[Items from a data source]
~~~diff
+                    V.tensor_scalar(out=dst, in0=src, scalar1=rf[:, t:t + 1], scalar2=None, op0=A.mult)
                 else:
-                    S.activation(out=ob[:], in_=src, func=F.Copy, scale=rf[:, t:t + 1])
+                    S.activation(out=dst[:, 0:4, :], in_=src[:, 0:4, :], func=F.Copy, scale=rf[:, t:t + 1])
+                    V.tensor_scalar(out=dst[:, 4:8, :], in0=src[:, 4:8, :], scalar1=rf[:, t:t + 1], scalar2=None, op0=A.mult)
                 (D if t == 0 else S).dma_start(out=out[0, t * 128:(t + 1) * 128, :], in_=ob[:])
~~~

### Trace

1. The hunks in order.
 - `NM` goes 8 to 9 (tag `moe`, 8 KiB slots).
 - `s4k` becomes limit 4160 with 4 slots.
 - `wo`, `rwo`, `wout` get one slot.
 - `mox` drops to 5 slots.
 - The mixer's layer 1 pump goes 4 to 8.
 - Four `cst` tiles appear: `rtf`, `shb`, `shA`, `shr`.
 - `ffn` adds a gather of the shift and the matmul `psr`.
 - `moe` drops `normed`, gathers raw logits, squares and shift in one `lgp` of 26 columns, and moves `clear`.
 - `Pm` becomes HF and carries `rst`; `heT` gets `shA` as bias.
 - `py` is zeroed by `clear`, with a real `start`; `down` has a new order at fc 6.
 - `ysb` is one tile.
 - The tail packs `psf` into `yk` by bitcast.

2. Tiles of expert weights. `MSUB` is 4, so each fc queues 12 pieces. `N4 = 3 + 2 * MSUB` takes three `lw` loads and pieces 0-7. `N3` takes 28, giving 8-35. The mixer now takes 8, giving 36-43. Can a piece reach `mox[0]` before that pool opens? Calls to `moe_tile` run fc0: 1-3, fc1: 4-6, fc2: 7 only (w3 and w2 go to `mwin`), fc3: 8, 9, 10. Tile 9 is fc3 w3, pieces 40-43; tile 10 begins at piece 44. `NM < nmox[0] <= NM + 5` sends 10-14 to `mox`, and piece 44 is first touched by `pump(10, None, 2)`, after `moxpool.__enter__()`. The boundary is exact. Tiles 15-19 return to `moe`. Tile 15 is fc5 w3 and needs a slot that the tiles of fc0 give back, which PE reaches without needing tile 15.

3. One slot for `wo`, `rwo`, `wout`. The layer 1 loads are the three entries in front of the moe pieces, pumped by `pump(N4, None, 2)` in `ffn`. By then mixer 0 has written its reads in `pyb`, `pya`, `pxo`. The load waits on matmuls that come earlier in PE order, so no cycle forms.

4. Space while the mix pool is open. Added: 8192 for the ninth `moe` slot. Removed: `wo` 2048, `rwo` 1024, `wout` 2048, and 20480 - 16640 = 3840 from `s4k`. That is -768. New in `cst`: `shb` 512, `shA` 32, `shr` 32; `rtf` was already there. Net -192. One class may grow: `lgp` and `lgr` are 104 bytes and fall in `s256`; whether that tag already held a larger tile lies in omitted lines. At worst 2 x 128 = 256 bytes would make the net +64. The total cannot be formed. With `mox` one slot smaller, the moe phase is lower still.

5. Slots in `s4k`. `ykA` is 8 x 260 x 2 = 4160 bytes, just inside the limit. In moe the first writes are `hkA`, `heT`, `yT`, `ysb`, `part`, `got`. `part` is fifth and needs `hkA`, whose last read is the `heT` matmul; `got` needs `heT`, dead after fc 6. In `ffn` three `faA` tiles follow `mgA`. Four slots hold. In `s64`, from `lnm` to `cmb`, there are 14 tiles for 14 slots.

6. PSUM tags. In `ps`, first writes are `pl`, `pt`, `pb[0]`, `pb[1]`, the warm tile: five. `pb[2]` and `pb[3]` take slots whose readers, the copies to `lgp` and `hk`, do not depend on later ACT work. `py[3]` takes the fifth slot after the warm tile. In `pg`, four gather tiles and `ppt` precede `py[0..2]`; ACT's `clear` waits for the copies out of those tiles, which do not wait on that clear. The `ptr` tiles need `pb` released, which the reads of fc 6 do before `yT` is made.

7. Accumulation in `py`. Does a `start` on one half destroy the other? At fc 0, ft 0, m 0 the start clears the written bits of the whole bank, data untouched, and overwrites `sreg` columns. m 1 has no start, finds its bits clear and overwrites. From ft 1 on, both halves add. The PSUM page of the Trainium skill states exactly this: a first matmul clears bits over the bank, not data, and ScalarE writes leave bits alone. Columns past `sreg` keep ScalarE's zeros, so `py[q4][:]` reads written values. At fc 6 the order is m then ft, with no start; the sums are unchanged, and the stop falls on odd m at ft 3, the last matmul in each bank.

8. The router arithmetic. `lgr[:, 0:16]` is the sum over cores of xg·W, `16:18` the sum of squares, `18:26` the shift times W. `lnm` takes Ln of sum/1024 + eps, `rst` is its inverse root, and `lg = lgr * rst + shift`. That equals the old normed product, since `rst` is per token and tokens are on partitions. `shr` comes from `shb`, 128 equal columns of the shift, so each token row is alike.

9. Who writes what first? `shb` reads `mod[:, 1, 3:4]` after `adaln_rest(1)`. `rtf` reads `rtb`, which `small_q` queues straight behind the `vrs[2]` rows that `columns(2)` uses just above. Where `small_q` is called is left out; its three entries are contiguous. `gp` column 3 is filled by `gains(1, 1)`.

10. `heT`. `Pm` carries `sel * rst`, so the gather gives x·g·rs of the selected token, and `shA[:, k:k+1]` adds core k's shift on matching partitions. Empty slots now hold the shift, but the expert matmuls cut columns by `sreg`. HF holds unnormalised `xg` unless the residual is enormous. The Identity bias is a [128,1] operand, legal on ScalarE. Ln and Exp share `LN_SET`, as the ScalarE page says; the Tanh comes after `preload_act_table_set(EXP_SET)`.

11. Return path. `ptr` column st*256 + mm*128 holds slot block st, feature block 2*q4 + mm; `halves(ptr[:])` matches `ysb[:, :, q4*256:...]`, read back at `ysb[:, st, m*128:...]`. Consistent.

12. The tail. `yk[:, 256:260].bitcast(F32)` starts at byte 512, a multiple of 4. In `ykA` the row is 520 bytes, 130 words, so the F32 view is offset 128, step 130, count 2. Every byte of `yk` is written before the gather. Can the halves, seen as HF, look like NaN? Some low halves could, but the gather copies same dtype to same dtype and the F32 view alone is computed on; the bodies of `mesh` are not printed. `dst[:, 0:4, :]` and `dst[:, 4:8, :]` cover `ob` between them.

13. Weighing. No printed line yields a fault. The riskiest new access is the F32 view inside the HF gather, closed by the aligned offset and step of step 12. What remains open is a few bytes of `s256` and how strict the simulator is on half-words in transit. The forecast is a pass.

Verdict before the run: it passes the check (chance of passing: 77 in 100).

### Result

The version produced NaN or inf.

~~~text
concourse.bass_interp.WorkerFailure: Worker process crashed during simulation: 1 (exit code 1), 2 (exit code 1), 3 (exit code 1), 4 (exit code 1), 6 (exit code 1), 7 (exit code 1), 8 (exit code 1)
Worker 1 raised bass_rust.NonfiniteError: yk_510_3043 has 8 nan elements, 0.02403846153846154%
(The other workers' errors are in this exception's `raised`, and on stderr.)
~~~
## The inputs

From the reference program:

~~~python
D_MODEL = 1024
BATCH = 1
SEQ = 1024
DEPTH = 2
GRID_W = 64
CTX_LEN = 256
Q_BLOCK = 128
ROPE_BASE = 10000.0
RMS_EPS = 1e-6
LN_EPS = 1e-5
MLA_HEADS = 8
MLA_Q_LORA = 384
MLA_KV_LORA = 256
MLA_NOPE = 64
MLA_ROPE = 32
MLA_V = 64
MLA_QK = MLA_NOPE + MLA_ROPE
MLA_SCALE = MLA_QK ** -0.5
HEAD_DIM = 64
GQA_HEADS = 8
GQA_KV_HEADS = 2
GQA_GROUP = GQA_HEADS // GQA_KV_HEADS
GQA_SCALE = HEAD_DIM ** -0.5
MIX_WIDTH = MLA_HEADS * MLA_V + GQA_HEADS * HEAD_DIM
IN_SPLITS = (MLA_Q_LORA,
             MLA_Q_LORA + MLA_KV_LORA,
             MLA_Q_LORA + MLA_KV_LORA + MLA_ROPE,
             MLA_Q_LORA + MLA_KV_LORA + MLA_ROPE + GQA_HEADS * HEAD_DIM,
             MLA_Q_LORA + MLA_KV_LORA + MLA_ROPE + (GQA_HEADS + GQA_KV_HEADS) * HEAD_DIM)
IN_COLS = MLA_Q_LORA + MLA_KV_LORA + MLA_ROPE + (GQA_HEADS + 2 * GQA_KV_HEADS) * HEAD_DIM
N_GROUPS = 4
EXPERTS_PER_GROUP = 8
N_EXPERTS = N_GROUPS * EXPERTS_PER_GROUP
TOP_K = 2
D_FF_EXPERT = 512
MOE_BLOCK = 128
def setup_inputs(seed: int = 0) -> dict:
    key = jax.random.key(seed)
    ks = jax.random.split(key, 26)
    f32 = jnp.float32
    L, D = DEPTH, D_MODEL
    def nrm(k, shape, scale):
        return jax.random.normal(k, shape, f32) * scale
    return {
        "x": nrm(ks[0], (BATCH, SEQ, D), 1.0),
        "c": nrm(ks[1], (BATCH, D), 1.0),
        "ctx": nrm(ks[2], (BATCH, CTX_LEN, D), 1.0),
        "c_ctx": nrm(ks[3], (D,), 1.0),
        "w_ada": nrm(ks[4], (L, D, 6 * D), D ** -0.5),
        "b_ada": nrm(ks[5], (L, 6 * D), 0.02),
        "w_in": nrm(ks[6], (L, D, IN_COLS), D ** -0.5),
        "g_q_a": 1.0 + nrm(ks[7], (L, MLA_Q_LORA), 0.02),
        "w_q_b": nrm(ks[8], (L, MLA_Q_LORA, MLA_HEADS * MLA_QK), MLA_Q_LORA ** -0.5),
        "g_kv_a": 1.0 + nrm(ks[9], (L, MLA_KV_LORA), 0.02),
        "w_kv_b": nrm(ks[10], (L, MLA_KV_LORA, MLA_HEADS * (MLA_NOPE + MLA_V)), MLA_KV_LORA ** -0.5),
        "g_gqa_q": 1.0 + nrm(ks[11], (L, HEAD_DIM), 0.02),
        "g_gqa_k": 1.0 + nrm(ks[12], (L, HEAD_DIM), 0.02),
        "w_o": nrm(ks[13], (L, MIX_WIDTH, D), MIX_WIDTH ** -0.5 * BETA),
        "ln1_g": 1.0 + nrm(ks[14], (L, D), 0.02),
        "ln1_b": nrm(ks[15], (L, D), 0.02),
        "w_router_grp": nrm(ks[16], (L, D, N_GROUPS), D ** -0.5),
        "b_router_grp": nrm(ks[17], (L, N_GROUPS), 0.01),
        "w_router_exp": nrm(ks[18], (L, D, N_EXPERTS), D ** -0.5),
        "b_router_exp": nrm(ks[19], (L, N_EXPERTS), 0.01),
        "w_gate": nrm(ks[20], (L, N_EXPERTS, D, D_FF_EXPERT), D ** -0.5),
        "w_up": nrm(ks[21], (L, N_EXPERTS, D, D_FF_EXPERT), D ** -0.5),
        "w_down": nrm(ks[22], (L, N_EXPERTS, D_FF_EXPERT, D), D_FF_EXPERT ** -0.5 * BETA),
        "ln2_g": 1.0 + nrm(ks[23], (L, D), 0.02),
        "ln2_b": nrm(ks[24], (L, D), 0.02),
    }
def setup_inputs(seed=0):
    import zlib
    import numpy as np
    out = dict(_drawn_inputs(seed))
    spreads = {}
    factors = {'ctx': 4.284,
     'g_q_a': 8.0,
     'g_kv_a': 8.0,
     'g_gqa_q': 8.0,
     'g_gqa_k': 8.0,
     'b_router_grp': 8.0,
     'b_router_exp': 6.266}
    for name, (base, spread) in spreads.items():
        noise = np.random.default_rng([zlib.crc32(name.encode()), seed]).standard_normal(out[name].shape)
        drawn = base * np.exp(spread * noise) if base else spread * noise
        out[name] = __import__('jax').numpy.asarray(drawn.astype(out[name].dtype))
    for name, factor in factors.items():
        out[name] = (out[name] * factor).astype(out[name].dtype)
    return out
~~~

▸ TRY IT:
Reproduce the lines of the entries above from the one with "order at fc 6." to the one with "2. Tiles of", both included, exactly and without any other line.

▸ RESULT:
 - `py` is zeroed by `clear`, with a real `start`; `down` has a new order at fc 6.
 - `ysb` is one tile.
 - The tail packs `psf` into `yk` by bitcast.

2. Tiles of expert weights. `MSUB` is 4, so each fc queues 12 pieces. `N4 = 3 + 2 * MSUB` takes three `lw` loads and pieces 0-7. `N3` takes 28, giving 8-35. The mixer now takes 8, giving 36-43. Can a piece reach `mox[0]` before that pool opens? Calls to `moe_tile` run fc0: 1-3, fc1: 4-6, fc2: 7 only (w3 and w2 go to `mwin`), fc3: 8, 9, 10. Tile 9 is fc3 w3, pieces 40-43; tile 10 begins at piece 44. `NM < nmox[0] <= NM + 5` sends 10-14 to `mox`, and piece 44 is first touched by `pump(10, None, 2)`, after `moxpool.__enter__()`. The boundary is exact. Tiles 15-19 return to `moe`. Tile 15 is fc5 w3 and needs a slot that the tiles of fc0 give back, which PE reaches without needing tile 15.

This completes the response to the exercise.